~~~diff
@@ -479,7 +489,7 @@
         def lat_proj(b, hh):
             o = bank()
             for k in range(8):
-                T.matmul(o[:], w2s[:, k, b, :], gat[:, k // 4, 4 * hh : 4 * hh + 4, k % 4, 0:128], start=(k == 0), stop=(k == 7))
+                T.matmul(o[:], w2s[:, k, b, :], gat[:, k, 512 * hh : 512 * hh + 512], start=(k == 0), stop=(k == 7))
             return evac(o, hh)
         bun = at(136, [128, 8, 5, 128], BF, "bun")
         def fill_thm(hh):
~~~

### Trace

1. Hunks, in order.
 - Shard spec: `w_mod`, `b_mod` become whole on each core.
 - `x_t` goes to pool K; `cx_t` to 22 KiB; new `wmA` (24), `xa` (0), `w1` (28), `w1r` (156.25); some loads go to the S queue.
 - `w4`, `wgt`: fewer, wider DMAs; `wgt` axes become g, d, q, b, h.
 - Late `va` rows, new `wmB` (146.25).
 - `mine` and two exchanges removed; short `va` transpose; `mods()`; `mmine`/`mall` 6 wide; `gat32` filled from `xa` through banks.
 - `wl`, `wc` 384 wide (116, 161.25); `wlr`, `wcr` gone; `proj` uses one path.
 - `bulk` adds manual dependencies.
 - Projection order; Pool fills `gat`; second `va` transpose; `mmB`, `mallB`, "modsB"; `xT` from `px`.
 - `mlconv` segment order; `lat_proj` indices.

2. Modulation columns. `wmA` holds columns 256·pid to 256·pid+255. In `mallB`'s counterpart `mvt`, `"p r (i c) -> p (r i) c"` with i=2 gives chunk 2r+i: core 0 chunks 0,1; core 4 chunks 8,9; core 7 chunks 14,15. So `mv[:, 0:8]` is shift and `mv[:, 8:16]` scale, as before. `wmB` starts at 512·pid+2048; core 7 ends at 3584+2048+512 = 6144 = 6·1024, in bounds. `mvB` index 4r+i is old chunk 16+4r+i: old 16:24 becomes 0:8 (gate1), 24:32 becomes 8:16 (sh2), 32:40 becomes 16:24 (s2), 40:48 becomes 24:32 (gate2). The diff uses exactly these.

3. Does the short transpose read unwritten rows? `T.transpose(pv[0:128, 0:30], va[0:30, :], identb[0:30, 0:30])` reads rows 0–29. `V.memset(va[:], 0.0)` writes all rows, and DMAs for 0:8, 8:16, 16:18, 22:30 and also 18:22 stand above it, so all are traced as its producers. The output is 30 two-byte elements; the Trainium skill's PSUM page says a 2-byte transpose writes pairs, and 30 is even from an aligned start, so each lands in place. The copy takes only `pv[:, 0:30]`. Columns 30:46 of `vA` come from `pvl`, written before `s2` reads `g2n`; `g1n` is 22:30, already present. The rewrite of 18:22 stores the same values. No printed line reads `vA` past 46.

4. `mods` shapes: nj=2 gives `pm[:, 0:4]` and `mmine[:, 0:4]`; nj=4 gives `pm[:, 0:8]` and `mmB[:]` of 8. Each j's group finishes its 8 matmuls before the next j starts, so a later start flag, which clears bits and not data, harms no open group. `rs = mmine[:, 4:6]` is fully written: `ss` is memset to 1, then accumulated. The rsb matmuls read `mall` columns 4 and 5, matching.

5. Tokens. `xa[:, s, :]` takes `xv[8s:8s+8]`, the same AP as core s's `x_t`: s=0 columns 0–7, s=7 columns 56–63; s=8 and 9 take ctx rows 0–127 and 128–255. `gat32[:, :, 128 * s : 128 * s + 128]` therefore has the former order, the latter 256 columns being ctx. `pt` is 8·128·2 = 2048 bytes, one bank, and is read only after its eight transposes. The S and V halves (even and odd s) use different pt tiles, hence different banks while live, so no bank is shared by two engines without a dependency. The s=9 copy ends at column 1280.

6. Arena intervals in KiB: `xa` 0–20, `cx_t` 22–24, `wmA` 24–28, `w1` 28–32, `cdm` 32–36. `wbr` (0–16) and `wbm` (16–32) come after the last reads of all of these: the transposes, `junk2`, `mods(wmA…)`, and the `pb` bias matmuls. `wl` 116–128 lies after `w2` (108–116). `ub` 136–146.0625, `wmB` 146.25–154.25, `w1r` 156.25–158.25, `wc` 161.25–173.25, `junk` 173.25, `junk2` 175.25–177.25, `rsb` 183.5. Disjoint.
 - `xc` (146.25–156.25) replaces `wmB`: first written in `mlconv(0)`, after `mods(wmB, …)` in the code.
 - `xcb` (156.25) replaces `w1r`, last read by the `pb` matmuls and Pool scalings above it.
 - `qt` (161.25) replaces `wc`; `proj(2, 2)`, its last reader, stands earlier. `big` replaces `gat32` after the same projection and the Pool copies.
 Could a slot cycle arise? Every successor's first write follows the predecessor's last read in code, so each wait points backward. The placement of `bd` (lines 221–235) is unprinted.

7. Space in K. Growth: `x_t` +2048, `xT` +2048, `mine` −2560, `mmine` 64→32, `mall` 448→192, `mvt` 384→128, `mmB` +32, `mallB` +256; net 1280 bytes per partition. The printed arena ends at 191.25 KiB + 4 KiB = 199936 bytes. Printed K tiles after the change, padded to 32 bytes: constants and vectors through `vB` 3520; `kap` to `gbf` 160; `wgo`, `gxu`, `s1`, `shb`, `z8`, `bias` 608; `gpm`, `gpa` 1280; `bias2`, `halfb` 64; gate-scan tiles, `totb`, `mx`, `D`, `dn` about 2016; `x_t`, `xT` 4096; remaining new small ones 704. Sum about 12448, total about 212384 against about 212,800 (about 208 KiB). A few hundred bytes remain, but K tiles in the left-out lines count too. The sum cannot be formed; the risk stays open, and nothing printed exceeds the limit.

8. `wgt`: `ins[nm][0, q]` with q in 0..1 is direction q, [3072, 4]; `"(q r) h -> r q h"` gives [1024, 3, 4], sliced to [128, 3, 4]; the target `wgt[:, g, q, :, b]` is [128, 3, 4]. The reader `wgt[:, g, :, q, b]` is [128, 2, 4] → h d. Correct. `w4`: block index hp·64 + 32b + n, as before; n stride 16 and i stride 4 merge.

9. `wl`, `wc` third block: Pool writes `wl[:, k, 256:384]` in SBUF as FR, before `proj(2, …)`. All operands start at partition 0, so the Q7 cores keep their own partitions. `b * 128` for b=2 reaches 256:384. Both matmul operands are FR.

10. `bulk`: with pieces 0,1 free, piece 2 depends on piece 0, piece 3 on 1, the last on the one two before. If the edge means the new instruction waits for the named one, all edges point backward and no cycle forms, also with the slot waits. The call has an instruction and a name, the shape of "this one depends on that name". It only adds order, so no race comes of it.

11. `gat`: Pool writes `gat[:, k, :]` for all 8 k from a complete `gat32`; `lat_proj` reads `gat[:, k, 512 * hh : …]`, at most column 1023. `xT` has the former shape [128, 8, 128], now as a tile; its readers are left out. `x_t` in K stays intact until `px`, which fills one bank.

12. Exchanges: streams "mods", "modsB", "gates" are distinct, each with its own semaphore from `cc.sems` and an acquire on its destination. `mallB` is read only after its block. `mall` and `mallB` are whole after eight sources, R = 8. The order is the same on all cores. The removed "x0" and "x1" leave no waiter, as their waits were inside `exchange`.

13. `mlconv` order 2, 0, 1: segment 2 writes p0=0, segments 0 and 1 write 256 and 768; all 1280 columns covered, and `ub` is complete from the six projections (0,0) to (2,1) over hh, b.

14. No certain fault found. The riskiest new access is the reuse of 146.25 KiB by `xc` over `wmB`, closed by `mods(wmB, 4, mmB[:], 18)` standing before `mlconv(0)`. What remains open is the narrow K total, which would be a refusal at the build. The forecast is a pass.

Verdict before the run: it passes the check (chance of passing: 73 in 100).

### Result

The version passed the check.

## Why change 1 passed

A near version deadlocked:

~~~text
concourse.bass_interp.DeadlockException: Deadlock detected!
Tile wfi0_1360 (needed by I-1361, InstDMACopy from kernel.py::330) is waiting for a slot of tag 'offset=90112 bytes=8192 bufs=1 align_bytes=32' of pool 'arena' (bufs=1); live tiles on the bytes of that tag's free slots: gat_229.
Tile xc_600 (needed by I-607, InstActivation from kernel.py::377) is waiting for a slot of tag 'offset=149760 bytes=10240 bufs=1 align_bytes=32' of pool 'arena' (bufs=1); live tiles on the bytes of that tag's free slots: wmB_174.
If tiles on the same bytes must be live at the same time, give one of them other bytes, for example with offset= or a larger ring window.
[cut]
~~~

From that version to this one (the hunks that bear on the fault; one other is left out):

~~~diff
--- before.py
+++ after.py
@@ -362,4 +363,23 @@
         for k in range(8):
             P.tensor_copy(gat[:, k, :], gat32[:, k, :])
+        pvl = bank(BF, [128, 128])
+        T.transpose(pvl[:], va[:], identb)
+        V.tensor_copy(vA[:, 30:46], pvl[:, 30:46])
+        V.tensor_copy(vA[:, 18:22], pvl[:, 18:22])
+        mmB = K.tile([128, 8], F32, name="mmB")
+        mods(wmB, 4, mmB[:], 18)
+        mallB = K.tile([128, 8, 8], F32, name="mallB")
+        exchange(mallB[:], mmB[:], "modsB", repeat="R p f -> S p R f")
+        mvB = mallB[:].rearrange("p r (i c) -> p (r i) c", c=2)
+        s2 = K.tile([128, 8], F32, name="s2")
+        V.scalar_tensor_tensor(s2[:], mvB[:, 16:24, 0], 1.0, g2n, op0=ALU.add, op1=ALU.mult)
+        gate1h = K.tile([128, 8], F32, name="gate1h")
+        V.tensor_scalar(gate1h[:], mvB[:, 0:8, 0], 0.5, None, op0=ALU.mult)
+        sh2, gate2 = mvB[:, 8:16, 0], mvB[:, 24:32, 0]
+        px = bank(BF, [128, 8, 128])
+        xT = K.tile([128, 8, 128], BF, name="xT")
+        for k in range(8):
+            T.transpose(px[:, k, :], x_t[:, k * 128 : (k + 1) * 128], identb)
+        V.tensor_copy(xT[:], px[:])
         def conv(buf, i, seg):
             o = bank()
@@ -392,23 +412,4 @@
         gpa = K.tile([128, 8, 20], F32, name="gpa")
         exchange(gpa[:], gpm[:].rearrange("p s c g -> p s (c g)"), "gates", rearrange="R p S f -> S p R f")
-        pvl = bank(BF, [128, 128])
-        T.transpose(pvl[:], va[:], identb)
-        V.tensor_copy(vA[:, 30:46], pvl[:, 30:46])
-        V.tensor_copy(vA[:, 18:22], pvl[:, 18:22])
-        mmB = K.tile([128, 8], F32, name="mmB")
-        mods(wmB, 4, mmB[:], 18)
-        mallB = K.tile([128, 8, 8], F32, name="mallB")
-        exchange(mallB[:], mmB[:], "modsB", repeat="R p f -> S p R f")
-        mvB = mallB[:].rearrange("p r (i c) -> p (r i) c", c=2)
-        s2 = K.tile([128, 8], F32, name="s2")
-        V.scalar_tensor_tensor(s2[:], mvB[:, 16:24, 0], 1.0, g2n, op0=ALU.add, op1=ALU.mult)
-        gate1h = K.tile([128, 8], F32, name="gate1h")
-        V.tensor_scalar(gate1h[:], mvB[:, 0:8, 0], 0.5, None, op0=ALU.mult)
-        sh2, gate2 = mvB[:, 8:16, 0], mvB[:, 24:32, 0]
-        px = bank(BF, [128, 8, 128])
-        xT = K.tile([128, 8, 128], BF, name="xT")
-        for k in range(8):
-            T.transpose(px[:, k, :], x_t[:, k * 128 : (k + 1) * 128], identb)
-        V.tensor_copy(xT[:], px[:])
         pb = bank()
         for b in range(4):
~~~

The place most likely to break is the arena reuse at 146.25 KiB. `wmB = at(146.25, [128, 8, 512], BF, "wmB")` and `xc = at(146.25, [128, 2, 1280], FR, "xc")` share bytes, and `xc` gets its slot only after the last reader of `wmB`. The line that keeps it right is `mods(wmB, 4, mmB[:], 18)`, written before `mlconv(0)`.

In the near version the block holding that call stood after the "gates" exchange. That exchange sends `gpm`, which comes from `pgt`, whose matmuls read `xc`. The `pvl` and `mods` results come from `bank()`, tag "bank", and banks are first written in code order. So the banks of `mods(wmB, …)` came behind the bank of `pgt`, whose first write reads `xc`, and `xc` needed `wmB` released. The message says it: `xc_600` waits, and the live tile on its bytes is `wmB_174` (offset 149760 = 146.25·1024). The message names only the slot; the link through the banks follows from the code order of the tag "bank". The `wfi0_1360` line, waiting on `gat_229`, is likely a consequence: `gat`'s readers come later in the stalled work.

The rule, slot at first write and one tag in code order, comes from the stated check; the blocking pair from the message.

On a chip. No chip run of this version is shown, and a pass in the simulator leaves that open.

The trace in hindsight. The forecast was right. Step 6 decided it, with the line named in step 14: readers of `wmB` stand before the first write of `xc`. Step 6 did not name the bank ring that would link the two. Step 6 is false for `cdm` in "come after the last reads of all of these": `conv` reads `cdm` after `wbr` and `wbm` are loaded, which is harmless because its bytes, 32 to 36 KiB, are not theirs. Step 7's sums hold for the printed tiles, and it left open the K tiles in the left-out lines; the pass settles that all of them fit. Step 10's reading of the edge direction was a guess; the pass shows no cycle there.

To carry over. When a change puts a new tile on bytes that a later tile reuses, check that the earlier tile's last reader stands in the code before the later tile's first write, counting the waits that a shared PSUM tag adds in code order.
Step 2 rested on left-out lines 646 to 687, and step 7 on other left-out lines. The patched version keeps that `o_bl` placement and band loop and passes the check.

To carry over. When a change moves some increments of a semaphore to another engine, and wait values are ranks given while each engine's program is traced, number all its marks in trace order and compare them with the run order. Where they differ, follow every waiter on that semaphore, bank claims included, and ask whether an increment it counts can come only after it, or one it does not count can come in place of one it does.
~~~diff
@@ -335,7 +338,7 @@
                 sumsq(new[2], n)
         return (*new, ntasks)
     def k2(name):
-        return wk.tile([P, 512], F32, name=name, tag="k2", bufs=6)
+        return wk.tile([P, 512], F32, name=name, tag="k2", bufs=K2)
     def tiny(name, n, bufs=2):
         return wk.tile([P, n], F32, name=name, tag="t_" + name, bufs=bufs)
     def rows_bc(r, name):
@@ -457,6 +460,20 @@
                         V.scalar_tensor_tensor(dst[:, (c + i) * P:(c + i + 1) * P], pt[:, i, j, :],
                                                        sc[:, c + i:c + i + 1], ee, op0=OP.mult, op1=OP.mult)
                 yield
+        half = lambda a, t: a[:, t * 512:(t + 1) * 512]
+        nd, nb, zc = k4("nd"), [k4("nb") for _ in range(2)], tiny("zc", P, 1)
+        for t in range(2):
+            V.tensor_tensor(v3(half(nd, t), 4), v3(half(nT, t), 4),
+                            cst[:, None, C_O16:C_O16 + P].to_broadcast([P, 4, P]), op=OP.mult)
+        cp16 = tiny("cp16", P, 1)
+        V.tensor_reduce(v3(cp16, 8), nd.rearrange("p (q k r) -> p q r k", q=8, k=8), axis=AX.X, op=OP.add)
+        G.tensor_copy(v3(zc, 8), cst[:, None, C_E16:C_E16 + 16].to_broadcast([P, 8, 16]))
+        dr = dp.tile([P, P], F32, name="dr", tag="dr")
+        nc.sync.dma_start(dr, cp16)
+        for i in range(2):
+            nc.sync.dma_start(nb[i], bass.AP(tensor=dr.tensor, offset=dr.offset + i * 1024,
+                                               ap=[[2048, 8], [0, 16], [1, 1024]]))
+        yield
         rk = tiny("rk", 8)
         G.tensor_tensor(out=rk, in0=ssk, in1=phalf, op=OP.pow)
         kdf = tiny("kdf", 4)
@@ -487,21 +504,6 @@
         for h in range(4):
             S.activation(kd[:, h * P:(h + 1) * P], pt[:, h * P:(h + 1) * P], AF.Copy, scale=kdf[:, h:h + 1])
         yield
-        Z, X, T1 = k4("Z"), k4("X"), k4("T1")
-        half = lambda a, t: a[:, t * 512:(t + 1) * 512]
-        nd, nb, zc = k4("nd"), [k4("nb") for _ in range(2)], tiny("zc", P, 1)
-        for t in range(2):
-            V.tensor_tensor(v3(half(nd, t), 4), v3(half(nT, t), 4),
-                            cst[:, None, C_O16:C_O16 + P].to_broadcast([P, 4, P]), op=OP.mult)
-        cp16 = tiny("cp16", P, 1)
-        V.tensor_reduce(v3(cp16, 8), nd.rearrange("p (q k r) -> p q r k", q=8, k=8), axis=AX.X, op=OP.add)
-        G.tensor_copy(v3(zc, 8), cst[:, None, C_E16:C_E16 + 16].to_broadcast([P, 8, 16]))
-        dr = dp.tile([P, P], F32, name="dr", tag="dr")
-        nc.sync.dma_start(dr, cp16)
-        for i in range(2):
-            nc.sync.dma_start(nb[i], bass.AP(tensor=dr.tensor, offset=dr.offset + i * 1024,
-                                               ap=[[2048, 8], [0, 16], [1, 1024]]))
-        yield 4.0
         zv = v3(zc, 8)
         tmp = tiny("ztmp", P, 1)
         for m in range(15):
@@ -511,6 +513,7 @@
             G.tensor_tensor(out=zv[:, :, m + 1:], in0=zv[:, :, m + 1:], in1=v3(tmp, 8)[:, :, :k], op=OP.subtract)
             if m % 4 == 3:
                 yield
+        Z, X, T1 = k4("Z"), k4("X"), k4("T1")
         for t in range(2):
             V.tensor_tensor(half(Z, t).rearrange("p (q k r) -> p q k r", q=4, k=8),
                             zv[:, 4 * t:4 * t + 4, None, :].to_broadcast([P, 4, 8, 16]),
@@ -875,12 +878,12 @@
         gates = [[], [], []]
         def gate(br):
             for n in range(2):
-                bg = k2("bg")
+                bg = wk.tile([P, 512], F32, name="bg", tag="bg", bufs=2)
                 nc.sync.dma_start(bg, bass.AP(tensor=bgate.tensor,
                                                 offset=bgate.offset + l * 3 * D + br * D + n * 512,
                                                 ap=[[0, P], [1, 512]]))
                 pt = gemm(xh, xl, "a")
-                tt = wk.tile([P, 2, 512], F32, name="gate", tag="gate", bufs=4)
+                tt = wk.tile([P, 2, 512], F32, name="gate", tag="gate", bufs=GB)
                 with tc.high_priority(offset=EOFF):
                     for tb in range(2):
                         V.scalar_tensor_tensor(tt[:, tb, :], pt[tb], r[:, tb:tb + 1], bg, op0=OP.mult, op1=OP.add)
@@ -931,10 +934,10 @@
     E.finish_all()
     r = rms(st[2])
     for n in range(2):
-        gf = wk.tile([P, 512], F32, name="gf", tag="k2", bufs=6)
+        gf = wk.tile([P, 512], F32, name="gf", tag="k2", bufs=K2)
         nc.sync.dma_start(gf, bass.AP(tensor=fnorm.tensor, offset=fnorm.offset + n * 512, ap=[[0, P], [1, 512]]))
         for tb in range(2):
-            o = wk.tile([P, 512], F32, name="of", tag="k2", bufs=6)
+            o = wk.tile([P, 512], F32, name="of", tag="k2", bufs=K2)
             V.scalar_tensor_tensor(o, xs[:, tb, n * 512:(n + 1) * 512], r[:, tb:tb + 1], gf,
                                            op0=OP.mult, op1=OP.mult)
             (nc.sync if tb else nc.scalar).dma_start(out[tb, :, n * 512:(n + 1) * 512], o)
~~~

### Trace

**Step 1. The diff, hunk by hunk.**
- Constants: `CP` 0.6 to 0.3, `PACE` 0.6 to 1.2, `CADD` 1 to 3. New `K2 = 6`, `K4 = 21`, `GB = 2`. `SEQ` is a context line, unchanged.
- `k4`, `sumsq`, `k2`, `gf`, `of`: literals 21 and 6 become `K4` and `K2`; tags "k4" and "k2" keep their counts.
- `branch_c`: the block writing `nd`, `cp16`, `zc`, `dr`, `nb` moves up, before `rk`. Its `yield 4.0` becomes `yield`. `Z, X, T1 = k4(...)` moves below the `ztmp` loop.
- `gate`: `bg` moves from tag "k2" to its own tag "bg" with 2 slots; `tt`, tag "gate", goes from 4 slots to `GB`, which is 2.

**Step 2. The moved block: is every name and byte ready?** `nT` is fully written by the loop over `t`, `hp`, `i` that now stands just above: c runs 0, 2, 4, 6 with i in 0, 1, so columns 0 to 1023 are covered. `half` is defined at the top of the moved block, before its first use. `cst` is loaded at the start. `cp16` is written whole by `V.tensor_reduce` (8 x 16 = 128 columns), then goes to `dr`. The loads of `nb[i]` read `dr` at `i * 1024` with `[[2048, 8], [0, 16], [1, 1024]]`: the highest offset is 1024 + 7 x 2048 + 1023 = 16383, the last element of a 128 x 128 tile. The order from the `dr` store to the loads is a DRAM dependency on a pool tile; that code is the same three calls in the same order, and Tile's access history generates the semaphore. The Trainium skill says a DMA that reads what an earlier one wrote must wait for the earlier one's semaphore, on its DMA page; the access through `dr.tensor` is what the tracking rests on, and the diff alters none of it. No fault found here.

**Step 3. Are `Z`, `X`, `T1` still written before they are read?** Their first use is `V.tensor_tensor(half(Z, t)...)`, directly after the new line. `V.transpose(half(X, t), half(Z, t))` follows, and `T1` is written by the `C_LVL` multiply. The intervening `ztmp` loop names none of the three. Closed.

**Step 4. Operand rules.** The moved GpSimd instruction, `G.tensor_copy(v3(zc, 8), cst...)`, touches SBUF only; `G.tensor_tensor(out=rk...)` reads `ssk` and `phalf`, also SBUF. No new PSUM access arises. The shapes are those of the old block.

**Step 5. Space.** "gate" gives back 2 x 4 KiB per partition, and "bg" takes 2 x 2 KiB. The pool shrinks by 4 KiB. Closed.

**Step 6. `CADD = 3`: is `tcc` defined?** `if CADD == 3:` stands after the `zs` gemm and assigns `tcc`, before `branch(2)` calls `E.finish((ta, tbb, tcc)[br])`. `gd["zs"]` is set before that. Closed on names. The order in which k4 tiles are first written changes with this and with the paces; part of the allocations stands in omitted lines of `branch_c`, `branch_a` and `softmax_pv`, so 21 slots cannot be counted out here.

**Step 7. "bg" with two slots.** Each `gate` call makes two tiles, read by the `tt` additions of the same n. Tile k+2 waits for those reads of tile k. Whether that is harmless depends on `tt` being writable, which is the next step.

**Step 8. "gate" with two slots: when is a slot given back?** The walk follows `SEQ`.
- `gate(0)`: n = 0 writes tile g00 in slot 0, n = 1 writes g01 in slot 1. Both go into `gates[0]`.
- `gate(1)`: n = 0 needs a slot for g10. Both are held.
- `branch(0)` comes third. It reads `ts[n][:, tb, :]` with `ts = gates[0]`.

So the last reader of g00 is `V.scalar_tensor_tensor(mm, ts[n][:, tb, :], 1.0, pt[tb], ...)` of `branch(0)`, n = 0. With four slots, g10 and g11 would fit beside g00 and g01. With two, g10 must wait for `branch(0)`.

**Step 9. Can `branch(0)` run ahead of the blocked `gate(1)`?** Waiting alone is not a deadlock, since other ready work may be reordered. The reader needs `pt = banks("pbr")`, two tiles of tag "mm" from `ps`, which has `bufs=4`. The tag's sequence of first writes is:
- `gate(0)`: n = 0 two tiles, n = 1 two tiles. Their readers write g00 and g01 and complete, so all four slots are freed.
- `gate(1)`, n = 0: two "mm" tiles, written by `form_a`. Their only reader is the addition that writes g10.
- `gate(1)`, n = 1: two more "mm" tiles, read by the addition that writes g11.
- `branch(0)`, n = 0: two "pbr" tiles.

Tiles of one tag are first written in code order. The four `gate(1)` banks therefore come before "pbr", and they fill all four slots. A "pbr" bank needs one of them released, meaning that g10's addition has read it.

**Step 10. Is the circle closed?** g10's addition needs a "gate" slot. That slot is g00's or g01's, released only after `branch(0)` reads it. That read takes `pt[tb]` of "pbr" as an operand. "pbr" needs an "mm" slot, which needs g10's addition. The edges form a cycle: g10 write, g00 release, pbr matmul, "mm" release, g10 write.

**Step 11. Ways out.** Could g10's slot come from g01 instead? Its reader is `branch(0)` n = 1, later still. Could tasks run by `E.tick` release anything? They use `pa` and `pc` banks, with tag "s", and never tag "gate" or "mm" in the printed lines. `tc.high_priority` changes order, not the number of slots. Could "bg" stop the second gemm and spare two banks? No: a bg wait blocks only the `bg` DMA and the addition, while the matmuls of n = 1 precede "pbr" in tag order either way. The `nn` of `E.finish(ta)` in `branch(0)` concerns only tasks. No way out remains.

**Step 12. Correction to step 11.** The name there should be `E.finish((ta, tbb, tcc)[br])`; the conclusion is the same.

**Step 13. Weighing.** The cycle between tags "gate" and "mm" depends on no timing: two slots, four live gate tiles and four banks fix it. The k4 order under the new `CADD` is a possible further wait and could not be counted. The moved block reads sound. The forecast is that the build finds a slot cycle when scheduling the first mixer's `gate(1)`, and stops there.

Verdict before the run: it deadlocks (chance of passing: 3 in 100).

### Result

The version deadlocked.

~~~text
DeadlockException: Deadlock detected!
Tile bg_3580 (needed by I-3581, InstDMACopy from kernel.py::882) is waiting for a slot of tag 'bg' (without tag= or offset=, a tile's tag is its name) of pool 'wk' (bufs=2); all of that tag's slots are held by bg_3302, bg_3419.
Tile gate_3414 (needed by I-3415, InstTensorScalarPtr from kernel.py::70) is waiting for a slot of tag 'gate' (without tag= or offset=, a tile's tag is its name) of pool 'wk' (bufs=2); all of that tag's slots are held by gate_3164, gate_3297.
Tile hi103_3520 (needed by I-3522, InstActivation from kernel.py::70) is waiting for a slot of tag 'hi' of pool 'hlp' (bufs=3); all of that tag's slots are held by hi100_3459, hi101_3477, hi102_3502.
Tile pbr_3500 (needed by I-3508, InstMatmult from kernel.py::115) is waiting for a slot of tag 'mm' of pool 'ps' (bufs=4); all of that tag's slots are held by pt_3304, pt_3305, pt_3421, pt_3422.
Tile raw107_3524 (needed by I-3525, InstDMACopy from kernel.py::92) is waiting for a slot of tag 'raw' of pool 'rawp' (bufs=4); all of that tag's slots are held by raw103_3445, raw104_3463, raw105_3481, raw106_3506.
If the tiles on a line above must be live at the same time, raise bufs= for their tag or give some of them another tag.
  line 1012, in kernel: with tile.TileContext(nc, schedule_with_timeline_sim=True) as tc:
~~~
• • • • •
- TASK TO COMPLETE: Each line in the entries above, starting at the line with "comes third. It" and ending at the line with "release, g10 write.", is to be printed exactly, and only those lines.

- ANSWER SPACE:
- `branch(0)` comes third. It reads `ts[n][:, tb, :]` with `ts = gates[0]`.

So the last reader of g00 is `V.scalar_tensor_tensor(mm, ts[n][:, tb, :], 1.0, pt[tb], ...)` of `branch(0)`, n = 0. With four slots, g10 and g11 would fit beside g00 and g01. With two, g10 must wait for `branch(0)`.

**Step 9. Can `branch(0)` run ahead of the blocked `gate(1)`?** Waiting alone is not a deadlock, since other ready work may be reordered. The reader needs `pt = banks("pbr")`, two tiles of tag "mm" from `ps`, which has `bufs=4`. The tag's sequence of first writes is:
- `gate(0)`: n = 0 two tiles, n = 1 two tiles. Their readers write g00 and g01 and complete, so all four slots are freed.
- `gate(1)`, n = 0: two "mm" tiles, written by `form_a`. Their only reader is the addition that writes g10.
- `gate(1)`, n = 1: two more "mm" tiles, read by the addition that writes g11.
- `branch(0)`, n = 0: two "pbr" tiles.

Tiles of one tag are first written in code order. The four `gate(1)` banks therefore come before "pbr", and they fill all four slots. A "pbr" bank needs one of them released, meaning that g10's addition has read it.

**Step 10. Is the circle closed?** g10's addition needs a "gate" slot. That slot is g00's or g01's, released only after `branch(0)` reads it. That read takes `pt[tb]` of "pbr" as an operand. "pbr" needs an "mm" slot, which needs g10's addition. The edges form a cycle: g10 write, g00 release, pbr matmul, "mm" release, g10 write.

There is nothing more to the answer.